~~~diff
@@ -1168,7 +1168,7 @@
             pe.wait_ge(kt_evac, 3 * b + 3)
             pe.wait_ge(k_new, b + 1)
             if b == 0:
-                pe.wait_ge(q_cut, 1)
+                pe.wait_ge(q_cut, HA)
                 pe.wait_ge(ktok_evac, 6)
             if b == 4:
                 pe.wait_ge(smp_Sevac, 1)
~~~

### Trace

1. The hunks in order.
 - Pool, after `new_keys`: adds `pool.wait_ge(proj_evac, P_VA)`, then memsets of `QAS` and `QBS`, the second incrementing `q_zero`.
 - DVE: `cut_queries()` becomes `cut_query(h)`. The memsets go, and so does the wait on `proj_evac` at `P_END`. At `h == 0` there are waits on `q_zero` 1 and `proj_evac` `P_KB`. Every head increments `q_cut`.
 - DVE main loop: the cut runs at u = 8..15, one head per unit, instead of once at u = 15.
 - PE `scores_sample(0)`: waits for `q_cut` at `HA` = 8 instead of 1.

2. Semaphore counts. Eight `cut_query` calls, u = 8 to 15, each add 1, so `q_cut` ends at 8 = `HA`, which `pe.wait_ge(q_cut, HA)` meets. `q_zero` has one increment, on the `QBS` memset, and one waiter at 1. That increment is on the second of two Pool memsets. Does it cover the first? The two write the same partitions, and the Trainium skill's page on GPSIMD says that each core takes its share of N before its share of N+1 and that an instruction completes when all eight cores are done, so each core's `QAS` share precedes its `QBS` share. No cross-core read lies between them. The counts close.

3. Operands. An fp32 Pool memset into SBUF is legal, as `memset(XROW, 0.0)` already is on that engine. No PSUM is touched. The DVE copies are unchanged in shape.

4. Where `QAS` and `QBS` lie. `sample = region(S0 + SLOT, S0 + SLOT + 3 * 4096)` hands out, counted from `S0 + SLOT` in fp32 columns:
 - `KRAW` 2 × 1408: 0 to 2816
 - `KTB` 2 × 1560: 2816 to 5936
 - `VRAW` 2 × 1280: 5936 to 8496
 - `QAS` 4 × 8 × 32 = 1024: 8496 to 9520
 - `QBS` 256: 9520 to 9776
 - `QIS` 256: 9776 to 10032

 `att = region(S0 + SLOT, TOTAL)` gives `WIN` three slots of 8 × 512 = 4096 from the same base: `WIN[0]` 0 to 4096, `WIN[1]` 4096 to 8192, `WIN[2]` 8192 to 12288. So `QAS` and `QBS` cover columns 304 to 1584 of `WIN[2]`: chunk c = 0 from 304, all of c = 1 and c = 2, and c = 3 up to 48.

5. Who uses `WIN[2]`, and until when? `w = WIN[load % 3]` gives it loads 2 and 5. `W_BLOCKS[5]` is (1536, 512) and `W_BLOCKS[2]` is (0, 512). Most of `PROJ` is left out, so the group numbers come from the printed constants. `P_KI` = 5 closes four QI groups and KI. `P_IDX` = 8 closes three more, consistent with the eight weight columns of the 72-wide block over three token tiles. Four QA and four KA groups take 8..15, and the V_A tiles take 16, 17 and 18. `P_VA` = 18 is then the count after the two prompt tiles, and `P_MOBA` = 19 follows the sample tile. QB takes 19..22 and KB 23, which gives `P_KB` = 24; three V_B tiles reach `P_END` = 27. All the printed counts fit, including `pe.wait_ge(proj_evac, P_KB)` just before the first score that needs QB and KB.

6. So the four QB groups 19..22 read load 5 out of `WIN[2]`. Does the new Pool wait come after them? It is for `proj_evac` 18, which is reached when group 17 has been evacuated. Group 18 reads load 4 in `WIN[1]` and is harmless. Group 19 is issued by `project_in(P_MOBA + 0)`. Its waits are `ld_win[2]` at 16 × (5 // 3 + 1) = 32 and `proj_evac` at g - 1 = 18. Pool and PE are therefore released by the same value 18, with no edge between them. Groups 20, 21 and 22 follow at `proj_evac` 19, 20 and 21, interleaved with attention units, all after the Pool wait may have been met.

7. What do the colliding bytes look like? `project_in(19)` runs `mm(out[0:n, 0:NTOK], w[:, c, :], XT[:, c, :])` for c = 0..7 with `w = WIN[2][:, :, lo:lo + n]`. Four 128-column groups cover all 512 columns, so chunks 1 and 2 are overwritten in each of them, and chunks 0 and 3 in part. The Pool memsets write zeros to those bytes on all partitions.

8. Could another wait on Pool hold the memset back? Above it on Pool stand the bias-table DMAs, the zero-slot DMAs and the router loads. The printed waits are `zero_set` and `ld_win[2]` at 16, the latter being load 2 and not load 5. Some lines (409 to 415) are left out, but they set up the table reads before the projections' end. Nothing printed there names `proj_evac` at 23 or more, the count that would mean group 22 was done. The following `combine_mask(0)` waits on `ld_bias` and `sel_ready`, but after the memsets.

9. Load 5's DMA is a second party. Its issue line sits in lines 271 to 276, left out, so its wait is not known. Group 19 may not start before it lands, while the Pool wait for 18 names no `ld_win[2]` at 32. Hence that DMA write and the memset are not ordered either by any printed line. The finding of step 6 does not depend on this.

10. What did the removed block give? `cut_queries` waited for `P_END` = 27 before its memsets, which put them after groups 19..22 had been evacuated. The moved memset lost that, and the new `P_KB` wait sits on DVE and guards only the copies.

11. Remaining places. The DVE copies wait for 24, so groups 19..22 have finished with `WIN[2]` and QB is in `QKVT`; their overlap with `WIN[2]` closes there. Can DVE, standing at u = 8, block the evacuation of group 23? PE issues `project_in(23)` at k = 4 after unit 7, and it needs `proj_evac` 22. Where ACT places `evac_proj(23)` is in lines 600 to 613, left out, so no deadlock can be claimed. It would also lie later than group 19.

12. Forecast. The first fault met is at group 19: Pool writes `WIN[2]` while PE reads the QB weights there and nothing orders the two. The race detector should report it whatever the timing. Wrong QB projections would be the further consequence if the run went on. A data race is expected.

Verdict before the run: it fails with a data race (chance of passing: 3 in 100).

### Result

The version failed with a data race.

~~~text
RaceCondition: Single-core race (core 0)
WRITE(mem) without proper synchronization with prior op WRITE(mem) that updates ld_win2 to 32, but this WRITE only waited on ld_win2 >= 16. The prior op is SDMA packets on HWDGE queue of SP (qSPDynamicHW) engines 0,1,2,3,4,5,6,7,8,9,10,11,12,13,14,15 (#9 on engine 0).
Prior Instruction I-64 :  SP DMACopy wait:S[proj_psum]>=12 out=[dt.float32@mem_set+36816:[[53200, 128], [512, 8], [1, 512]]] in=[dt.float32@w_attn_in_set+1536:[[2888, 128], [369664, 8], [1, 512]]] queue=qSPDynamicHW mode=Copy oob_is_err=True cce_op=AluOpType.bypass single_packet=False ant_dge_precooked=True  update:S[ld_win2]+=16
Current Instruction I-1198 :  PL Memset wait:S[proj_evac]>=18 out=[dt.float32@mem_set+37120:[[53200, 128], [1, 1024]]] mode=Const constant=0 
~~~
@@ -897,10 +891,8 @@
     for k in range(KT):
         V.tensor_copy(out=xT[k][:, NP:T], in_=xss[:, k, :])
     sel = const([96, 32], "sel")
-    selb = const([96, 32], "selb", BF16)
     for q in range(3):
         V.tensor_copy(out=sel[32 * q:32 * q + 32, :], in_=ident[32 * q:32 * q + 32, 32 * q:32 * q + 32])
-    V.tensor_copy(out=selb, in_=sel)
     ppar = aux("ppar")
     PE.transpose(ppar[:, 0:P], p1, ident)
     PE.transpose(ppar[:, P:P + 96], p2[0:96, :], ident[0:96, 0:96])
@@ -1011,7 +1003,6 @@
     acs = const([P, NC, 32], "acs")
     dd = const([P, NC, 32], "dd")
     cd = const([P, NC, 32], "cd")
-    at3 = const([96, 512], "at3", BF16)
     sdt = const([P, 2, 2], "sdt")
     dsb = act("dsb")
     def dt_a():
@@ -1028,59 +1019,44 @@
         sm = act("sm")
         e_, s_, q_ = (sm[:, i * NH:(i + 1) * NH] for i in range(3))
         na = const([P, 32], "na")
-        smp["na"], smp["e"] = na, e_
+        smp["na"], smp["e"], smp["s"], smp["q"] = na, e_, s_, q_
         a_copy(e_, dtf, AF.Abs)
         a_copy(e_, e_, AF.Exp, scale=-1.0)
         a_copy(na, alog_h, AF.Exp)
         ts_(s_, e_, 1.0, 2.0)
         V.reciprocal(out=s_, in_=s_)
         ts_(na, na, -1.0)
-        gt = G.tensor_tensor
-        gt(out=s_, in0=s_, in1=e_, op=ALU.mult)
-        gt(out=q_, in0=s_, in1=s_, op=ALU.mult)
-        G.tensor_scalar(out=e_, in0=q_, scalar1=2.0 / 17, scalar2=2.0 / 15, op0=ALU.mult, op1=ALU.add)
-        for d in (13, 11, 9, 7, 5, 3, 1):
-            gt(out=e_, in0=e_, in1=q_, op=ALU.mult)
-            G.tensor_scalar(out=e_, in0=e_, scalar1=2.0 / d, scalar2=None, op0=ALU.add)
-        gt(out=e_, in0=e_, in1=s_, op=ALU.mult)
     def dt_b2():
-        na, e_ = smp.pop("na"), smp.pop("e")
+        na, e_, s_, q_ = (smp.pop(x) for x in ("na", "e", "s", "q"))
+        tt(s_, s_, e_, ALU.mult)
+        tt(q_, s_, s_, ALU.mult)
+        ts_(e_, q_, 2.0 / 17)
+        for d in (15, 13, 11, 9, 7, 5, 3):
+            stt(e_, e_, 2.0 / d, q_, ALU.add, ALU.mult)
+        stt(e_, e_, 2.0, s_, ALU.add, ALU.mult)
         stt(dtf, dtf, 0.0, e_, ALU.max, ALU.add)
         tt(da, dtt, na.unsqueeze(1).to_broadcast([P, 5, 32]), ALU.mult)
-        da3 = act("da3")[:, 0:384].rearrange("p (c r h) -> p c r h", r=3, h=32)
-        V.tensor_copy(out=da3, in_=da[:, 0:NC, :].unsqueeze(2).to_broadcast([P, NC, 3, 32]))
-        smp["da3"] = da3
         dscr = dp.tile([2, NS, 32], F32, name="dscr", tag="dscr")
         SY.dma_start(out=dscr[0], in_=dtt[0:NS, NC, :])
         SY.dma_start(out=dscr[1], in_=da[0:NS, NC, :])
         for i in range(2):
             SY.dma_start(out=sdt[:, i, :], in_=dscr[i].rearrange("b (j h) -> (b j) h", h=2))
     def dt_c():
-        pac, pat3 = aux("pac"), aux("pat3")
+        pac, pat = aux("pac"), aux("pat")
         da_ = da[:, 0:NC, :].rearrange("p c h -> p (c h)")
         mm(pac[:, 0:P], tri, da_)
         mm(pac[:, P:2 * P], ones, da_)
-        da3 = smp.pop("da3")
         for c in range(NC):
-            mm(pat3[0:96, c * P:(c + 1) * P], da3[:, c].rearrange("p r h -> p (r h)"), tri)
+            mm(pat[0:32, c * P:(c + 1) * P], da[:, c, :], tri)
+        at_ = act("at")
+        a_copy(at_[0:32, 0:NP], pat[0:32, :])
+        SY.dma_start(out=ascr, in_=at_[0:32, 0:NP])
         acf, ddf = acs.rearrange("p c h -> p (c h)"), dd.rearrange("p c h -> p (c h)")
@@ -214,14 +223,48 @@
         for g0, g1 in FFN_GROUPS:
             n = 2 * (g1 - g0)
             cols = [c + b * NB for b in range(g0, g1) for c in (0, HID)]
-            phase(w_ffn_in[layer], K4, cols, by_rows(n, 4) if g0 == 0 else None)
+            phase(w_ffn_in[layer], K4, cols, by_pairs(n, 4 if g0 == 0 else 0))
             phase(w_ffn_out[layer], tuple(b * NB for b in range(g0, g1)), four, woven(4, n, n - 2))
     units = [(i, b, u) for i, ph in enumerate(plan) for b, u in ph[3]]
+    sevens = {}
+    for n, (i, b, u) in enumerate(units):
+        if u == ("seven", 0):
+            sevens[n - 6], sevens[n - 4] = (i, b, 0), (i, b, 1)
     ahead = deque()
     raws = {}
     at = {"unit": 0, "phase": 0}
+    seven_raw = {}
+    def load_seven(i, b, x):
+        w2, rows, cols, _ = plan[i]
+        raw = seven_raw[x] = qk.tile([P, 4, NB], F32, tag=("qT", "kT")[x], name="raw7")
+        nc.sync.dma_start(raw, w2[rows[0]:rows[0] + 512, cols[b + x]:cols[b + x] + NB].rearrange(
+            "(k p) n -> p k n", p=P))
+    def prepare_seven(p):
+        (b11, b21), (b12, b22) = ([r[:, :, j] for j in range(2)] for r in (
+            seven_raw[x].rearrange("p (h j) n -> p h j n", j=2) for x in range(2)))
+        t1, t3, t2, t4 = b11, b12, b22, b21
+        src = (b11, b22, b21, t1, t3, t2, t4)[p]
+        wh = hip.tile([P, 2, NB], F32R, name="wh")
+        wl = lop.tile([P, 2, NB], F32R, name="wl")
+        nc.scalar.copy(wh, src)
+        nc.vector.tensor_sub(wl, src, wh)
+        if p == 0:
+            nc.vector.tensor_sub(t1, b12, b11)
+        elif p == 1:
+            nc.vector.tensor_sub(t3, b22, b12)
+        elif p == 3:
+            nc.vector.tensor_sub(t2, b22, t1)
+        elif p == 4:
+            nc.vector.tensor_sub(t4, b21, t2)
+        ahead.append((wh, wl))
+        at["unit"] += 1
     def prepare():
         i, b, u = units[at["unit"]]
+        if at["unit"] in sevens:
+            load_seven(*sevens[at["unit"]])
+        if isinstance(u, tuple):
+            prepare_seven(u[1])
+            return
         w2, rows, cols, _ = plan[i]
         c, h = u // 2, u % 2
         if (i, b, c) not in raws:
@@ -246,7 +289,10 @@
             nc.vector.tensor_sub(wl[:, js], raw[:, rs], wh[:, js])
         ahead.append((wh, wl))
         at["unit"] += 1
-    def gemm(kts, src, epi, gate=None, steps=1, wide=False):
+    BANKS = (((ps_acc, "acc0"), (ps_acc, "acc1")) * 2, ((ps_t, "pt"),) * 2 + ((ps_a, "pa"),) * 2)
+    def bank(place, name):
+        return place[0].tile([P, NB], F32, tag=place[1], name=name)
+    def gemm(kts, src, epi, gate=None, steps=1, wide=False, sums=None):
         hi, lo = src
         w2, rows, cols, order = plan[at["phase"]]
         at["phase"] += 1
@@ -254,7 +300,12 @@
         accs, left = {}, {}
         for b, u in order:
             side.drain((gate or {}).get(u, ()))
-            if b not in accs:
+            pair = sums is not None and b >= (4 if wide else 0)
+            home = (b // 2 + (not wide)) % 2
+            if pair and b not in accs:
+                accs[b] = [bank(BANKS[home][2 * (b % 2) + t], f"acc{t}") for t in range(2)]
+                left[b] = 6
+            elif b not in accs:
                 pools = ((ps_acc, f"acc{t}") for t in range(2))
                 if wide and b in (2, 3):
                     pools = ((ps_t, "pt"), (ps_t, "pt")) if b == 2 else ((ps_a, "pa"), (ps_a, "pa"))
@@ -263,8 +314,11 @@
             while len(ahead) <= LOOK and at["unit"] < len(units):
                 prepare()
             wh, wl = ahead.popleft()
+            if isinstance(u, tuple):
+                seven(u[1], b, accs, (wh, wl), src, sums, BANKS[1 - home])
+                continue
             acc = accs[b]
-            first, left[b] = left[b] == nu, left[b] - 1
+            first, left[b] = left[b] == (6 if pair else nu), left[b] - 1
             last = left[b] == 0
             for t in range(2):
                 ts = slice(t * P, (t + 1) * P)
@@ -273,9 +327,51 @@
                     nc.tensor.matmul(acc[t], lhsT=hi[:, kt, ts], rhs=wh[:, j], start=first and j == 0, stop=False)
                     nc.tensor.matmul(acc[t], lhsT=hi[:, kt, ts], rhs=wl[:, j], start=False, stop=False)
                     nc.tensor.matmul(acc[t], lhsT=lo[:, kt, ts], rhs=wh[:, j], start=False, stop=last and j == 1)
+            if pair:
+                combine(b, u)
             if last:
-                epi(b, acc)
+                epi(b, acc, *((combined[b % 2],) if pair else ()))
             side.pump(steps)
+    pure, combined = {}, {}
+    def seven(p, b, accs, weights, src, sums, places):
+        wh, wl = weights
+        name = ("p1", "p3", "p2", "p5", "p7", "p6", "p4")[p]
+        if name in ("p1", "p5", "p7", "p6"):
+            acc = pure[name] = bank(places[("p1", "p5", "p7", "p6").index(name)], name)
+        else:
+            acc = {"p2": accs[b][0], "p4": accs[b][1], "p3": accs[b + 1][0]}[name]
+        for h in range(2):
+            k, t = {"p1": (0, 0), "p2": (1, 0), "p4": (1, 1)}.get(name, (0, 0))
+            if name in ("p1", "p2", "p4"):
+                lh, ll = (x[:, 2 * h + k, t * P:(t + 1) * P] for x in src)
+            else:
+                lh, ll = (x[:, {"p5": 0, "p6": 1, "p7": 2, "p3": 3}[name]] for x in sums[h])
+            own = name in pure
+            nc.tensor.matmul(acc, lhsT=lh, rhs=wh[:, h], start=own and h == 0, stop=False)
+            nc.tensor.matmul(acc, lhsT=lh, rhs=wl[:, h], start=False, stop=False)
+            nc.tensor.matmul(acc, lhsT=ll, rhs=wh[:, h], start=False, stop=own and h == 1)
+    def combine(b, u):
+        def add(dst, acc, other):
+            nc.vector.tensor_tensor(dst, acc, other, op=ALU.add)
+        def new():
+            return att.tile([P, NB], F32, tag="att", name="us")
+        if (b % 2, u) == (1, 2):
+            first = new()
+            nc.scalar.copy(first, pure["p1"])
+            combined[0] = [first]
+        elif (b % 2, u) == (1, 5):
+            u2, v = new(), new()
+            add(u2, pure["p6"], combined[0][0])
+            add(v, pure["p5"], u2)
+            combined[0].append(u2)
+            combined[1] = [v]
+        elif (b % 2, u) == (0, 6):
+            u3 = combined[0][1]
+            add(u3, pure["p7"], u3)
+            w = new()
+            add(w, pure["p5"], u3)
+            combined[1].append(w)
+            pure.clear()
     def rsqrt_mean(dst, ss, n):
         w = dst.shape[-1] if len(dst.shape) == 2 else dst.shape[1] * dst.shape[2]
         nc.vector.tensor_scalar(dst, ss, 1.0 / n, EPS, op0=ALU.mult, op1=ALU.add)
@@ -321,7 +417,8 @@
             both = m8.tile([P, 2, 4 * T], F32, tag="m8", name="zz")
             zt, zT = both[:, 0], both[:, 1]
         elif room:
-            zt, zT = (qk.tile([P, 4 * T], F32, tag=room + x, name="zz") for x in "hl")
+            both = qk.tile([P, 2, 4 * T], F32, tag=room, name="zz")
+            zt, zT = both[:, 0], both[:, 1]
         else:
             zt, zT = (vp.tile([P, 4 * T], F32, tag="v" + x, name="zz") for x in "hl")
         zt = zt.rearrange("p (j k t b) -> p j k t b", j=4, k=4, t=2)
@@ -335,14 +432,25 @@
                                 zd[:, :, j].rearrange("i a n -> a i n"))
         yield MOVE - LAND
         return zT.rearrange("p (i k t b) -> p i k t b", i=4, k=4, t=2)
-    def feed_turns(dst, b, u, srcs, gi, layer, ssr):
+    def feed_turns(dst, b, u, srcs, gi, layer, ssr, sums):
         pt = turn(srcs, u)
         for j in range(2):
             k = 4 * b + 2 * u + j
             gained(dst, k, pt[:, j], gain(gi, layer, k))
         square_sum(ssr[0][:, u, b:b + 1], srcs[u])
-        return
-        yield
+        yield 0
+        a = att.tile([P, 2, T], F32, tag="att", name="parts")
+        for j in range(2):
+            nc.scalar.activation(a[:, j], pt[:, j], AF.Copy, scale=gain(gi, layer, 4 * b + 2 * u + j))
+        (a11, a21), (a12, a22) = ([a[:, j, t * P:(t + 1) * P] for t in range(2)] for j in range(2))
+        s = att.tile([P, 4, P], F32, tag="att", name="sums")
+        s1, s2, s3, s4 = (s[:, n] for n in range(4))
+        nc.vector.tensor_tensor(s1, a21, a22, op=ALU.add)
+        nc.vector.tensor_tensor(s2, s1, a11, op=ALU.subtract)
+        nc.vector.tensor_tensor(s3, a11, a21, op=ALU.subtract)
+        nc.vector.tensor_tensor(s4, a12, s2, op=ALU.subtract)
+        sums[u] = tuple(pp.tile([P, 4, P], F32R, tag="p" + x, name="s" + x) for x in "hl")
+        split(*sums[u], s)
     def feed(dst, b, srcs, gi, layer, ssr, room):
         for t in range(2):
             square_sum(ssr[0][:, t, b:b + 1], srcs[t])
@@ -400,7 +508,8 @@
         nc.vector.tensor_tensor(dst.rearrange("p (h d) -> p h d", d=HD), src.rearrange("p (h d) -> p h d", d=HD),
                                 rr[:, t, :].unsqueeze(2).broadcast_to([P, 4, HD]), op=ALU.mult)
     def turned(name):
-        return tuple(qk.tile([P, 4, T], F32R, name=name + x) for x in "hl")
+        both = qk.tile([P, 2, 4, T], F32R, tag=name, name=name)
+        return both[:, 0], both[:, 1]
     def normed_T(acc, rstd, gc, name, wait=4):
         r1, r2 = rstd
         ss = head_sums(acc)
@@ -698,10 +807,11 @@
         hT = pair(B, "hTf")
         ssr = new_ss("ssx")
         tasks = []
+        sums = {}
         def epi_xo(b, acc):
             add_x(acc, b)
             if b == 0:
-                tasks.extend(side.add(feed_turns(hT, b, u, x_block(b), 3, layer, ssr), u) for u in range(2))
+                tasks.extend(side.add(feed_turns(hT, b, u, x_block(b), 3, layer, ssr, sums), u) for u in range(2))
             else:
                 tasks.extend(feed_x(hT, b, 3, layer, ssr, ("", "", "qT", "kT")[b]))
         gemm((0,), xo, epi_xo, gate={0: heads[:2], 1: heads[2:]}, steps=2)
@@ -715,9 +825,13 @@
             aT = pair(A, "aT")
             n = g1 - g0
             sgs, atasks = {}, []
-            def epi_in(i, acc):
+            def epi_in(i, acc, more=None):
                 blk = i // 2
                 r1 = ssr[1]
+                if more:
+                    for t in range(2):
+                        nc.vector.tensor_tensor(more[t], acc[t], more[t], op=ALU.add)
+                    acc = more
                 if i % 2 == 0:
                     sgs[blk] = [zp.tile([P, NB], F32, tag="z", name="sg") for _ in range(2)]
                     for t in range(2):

● **ASSIGNMENT**:
With "region" as the word to match, copy each line of the records that has it.

● **YOUR RESPONSE**:
4. Where `QAS` and `QBS` lie. `sample = region(S0 + SLOT, S0 + SLOT + 3 * 4096)` hands out, counted from `S0 + SLOT` in fp32 columns:
 `att = region(S0 + SLOT, TOTAL)` gives `WIN` three slots of 8 × 512 = 4096 from the same base: `WIN[0]` 0 to 4096, `WIN[1]` 4096 to 8192, `WIN[2]` 8192 to 12288. So `QAS` and `QBS` cover columns 304 to 1584 of `WIN[2]`: chunk c = 0 from 304, all of c = 1 and c = 2, and c = 3 up to 48.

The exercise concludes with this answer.